__What is being asked__
Wherever the string "stop" appears in the records, return the line that holds it.

__Material provided__
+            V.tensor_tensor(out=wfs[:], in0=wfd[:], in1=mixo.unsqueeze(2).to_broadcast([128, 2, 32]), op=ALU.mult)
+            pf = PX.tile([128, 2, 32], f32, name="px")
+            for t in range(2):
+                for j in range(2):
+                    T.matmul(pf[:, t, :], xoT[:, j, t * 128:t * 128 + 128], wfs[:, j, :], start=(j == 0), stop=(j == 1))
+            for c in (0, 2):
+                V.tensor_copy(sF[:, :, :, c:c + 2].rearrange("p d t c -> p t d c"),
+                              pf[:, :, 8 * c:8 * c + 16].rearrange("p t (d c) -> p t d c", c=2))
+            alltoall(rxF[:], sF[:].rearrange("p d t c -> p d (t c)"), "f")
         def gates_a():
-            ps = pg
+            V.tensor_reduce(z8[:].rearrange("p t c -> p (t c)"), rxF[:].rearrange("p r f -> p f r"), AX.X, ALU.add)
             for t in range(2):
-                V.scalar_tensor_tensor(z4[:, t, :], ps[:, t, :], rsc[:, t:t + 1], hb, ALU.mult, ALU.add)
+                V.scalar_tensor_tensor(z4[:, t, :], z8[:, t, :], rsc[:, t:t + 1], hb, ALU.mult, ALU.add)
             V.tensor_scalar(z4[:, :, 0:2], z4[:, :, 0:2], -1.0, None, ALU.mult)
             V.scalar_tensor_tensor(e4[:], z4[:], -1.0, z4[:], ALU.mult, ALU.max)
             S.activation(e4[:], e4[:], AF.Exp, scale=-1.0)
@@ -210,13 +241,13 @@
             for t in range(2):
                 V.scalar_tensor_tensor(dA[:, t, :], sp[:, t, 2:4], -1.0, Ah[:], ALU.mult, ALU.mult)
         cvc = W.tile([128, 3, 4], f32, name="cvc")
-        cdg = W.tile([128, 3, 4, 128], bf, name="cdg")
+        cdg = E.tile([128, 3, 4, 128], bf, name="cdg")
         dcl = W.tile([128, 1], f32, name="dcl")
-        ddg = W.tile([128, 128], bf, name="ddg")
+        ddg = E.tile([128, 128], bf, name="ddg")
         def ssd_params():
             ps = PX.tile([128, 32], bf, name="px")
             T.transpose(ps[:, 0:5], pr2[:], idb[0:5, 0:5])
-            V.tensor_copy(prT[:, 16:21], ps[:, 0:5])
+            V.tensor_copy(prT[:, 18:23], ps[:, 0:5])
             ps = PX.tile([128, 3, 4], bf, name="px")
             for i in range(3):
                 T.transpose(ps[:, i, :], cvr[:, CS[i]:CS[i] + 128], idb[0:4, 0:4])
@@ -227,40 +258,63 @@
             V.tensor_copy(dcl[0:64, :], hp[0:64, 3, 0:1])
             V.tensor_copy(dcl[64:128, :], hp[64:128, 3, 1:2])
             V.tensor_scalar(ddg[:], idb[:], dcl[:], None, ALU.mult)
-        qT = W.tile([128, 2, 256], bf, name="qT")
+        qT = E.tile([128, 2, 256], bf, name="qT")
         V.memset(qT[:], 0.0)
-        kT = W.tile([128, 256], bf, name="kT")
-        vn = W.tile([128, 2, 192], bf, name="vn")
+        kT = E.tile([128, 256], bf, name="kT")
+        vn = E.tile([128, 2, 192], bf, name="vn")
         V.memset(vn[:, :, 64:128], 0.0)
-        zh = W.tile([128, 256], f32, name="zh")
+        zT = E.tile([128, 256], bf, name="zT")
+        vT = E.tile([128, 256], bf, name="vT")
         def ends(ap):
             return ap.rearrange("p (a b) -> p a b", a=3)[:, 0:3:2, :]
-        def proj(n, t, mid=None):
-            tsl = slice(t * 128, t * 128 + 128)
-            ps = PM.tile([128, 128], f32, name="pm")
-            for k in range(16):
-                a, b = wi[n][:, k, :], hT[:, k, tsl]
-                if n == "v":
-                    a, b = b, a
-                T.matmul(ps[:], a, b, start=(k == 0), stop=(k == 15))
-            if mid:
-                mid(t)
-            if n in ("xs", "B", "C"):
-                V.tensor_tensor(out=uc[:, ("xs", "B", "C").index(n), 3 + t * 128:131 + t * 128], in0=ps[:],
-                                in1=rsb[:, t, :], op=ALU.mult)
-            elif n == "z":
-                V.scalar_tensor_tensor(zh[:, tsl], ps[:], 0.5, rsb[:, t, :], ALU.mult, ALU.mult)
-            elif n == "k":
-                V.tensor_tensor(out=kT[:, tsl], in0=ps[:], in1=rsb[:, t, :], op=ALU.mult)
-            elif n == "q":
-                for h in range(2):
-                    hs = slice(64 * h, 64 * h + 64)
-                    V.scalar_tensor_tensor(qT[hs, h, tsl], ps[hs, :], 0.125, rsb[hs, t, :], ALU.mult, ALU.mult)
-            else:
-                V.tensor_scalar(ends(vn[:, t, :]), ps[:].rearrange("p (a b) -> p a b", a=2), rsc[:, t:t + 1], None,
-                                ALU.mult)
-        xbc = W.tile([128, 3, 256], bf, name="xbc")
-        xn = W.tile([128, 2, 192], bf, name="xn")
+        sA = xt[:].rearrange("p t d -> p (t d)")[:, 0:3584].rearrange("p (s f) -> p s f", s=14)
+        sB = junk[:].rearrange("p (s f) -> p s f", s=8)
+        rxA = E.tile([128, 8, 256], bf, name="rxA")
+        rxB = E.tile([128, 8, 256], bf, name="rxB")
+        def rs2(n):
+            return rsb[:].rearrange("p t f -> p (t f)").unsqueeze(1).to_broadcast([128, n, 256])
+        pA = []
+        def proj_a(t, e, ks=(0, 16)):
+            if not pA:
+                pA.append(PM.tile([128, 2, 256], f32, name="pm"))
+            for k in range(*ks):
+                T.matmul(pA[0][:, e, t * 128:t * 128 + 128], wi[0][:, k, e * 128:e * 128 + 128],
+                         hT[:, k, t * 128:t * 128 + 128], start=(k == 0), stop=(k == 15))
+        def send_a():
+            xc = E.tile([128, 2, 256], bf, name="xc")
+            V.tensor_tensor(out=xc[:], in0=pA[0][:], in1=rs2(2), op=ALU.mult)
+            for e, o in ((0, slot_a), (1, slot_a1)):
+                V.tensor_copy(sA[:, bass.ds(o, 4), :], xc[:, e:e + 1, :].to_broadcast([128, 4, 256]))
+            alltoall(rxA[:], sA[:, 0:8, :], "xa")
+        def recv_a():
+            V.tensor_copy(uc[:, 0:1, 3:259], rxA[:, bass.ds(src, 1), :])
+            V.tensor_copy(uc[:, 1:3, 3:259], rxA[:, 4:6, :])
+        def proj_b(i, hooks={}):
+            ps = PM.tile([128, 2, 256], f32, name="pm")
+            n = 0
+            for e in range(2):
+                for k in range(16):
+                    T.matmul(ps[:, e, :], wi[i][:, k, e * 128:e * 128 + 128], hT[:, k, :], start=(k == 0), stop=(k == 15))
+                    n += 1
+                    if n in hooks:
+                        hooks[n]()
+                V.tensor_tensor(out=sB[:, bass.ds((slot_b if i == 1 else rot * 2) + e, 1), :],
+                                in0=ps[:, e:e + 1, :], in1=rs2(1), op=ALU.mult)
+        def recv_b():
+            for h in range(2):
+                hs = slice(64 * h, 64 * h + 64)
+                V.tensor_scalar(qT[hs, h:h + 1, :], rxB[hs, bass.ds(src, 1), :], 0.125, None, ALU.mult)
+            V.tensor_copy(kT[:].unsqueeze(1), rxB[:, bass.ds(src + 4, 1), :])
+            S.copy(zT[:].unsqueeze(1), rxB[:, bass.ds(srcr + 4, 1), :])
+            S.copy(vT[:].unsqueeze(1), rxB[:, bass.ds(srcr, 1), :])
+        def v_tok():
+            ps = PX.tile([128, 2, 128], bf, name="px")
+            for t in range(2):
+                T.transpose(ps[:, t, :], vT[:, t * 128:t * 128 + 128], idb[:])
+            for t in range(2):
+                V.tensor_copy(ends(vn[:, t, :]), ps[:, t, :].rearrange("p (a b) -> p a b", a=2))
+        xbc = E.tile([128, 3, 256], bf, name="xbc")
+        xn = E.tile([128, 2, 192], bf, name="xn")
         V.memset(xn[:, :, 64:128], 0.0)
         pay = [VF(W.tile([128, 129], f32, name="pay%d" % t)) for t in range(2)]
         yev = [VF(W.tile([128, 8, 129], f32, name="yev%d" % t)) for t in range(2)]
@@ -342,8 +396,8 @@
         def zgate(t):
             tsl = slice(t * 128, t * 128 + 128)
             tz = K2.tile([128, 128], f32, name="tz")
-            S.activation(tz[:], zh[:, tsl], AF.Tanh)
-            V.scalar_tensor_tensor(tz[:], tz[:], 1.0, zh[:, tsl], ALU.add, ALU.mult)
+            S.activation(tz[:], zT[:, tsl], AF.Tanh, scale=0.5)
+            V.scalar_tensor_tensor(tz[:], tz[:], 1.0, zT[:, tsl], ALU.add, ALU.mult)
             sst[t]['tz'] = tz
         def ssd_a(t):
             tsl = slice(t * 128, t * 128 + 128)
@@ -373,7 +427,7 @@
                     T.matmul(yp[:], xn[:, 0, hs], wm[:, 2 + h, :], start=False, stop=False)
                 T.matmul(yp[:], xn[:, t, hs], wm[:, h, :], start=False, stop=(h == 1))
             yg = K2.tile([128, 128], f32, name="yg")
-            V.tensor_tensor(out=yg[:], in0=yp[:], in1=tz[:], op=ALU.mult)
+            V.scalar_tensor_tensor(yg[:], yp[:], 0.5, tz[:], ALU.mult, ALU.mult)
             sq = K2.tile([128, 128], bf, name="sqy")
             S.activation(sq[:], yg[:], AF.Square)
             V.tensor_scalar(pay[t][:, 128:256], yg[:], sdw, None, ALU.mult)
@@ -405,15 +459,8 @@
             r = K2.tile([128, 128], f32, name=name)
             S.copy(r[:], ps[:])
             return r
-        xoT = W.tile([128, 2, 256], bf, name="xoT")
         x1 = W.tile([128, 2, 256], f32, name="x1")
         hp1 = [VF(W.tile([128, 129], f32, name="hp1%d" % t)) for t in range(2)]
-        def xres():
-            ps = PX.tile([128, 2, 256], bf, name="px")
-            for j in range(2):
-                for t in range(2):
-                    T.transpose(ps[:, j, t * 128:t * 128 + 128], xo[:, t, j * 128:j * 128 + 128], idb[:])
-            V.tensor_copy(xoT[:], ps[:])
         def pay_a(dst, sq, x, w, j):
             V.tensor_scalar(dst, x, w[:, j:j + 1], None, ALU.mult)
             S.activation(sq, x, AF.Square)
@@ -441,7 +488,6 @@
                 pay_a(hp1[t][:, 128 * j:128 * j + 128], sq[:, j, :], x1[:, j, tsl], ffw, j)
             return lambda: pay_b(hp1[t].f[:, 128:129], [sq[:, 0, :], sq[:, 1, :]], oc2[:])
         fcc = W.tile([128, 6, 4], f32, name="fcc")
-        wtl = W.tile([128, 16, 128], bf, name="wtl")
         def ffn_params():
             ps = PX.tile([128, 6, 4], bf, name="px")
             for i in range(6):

__Result of the task__
+                    T.matmul(pf[:, t, :], xoT[:, j, t * 128:t * 128 + 128], wfs[:, j, :], start=(j == 0), stop=(j == 1))
-                T.matmul(ps[:], a, b, start=(k == 0), stop=(k == 15))
+                         hT[:, k, t * 128:t * 128 + 128], start=(k == 0), stop=(k == 15))
+                    T.matmul(ps[:, e, :], wi[i][:, k, e * 128:e * 128 + 128], hT[:, k, :], start=(k == 0), stop=(k == 15))
                     T.matmul(yp[:], xn[:, 0, hs], wm[:, 2 + h, :], start=False, stop=False)
                 T.matmul(yp[:], xn[:, t, hs], wm[:, h, :], start=False, stop=(h == 1))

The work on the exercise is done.